▶ **What you have to do**
After locating the line that contains "7. Unit order." in the records below, write out exactly that line and each line after it through the one that contains "one of them.", and nothing else.

▶ **Data under study**
▬▬▬▬▬▬▬▬▬▬

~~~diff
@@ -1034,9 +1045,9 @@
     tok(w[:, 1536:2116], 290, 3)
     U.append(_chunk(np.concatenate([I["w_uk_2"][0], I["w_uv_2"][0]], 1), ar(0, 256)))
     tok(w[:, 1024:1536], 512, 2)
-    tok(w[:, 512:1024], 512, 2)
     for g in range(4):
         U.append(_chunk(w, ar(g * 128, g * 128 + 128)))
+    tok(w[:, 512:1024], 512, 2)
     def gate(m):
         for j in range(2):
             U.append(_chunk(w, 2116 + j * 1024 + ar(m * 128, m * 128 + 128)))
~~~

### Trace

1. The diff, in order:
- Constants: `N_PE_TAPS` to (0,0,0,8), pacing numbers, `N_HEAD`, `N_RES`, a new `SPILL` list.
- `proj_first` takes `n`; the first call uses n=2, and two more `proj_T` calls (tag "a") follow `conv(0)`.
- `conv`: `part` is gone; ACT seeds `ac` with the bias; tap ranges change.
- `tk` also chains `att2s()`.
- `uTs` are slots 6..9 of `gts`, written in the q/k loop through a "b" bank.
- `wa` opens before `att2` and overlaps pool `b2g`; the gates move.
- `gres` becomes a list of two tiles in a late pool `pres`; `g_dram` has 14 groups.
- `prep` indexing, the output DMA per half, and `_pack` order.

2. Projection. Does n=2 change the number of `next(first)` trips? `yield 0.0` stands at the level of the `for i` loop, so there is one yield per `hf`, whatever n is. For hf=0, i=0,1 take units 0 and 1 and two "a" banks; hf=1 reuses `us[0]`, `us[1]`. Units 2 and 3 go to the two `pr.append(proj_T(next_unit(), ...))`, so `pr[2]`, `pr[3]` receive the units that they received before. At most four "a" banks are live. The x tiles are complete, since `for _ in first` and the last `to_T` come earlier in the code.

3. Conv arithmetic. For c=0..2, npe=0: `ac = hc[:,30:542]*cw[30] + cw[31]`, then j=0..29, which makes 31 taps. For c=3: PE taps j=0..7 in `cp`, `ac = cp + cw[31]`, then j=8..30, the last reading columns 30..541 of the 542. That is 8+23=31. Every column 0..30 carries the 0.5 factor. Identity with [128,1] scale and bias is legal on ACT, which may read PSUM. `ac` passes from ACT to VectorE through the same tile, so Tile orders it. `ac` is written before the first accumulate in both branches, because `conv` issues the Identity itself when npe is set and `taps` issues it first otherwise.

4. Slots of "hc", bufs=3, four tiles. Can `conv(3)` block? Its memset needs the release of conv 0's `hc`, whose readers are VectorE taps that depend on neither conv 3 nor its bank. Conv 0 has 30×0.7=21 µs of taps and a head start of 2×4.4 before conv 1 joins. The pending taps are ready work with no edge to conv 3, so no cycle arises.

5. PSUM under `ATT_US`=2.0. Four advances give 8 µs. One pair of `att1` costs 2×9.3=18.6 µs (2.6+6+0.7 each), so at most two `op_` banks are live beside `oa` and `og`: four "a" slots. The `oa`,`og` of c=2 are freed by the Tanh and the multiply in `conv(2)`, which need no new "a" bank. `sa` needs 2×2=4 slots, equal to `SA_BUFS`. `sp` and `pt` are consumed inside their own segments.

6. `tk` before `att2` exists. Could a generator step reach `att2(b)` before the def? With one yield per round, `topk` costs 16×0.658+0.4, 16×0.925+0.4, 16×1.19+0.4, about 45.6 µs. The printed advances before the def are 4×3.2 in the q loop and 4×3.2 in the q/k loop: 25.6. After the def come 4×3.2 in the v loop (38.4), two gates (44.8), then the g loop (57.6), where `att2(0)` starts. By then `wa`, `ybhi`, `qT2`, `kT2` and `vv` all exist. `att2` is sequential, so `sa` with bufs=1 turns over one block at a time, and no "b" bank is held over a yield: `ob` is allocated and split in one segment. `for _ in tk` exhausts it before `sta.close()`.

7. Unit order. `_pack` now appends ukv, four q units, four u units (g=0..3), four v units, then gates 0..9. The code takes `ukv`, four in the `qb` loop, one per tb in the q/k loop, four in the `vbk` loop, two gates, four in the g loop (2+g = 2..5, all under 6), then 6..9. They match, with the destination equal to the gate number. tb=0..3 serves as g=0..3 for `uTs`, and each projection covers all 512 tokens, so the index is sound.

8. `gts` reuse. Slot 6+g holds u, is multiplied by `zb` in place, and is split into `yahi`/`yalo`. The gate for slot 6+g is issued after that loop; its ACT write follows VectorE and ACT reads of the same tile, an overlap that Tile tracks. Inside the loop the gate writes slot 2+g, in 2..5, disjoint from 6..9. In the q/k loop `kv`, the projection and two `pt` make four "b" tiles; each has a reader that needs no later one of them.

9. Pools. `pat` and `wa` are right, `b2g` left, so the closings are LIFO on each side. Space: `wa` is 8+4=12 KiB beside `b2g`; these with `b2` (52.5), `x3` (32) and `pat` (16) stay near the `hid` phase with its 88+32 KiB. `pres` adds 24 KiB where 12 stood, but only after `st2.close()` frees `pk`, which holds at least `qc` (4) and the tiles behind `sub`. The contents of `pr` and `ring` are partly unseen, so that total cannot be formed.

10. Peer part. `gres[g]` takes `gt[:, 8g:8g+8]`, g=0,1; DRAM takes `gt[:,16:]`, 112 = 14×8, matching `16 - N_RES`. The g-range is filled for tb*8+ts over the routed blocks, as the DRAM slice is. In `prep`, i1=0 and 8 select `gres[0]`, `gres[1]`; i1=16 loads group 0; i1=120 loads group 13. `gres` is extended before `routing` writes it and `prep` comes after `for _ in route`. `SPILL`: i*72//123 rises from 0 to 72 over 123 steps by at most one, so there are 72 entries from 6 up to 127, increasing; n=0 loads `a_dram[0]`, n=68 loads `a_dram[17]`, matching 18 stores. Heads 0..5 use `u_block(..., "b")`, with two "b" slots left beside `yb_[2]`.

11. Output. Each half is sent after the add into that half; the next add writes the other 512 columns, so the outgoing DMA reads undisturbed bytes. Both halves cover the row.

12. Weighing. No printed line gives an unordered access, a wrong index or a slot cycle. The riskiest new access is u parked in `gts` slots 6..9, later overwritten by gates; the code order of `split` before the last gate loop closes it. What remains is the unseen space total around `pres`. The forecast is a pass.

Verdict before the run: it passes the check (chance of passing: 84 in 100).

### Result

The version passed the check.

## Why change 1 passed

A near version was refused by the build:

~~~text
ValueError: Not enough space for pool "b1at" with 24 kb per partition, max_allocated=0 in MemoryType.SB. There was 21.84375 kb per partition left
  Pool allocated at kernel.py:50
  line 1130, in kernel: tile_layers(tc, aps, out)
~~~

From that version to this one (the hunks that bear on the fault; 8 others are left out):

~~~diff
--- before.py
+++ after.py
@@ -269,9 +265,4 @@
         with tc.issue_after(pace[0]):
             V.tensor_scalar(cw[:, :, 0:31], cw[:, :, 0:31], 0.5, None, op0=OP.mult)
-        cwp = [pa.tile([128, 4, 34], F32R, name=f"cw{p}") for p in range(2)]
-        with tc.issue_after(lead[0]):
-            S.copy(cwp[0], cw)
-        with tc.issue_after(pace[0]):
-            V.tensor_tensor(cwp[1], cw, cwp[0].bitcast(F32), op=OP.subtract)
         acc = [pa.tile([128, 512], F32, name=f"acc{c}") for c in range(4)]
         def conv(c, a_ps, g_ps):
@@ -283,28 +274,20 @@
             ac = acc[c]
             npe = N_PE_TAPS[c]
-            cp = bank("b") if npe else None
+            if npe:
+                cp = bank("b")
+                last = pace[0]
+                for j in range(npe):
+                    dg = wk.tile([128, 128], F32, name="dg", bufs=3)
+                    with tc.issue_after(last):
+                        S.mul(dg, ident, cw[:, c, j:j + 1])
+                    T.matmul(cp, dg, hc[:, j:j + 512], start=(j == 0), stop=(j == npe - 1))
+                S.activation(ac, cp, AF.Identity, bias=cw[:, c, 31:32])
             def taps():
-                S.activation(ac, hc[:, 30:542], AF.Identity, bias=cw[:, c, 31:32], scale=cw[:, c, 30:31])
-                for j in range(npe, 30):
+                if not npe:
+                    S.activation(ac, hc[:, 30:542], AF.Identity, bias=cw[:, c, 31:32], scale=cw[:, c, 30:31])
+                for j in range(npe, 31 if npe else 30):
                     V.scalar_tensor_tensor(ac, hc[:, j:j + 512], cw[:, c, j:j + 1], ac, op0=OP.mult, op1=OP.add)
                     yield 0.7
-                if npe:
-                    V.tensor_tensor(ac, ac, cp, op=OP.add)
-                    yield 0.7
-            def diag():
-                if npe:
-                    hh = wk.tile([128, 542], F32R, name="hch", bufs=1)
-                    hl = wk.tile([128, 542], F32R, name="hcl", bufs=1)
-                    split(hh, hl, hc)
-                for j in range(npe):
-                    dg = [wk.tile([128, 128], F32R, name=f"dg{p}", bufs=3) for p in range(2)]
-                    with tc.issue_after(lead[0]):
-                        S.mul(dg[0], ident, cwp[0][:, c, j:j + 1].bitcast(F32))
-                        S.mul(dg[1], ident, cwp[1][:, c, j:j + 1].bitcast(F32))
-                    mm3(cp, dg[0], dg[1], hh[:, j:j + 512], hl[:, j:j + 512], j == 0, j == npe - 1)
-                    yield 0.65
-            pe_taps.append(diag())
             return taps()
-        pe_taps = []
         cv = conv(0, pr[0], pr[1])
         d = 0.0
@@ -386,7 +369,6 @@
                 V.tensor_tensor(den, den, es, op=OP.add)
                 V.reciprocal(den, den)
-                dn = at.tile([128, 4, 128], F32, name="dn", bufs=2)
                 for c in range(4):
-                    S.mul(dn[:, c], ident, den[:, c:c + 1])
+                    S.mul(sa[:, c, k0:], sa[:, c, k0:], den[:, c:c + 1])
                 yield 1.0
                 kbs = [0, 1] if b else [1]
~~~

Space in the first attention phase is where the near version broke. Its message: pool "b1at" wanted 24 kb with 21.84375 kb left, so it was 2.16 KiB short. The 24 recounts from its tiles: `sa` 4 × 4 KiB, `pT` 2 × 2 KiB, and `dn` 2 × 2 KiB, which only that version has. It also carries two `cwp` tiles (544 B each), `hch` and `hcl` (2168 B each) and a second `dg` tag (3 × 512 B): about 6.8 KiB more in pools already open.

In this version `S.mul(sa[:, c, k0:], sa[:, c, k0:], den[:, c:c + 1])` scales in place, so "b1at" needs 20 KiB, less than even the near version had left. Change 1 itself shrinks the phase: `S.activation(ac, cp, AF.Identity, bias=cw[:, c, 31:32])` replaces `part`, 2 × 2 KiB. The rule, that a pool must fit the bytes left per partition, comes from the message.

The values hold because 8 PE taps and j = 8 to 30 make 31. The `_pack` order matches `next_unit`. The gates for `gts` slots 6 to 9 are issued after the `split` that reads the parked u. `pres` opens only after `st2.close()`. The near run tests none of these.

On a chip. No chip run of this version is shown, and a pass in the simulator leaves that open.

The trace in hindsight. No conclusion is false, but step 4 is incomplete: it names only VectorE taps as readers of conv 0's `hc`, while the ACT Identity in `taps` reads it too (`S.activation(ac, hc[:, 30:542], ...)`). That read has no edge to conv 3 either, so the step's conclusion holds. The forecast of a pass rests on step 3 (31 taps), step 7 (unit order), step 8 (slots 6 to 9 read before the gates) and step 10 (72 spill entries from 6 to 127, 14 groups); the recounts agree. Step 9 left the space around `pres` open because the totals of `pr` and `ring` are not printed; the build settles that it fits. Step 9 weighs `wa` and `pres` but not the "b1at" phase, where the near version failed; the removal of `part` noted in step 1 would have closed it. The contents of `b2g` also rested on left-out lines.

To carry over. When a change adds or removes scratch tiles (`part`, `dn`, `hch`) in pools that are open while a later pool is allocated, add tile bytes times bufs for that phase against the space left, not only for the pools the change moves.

▬▬▬▬▬▬▬▬▬▬

▶ **Task solution**
7. Unit order. `_pack` now appends ukv, four q units, four u units (g=0..3), four v units, then gates 0..9. The code takes `ukv`, four in the `qb` loop, one per tb in the q/k loop, four in the `vbk` loop, two gates, four in the g loop (2+g = 2..5, all under 6), then 6..9. They match, with the destination equal to the gate number. tb=0..3 serves as g=0..3 for `uTs`, and each projection covers all 512 tokens, so the index is sound.

8. `gts` reuse. Slot 6+g holds u, is multiplied by `zb` in place, and is split into `yahi`/`yalo`. The gate for slot 6+g is issued after that loop; its ACT write follows VectorE and ACT reads of the same tile, an overlap that Tile tracks. Inside the loop the gate writes slot 2+g, in 2..5, disjoint from 6..9. In the q/k loop `kv`, the projection and two `pt` make four "b" tiles; each has a reader that needs no later one of them.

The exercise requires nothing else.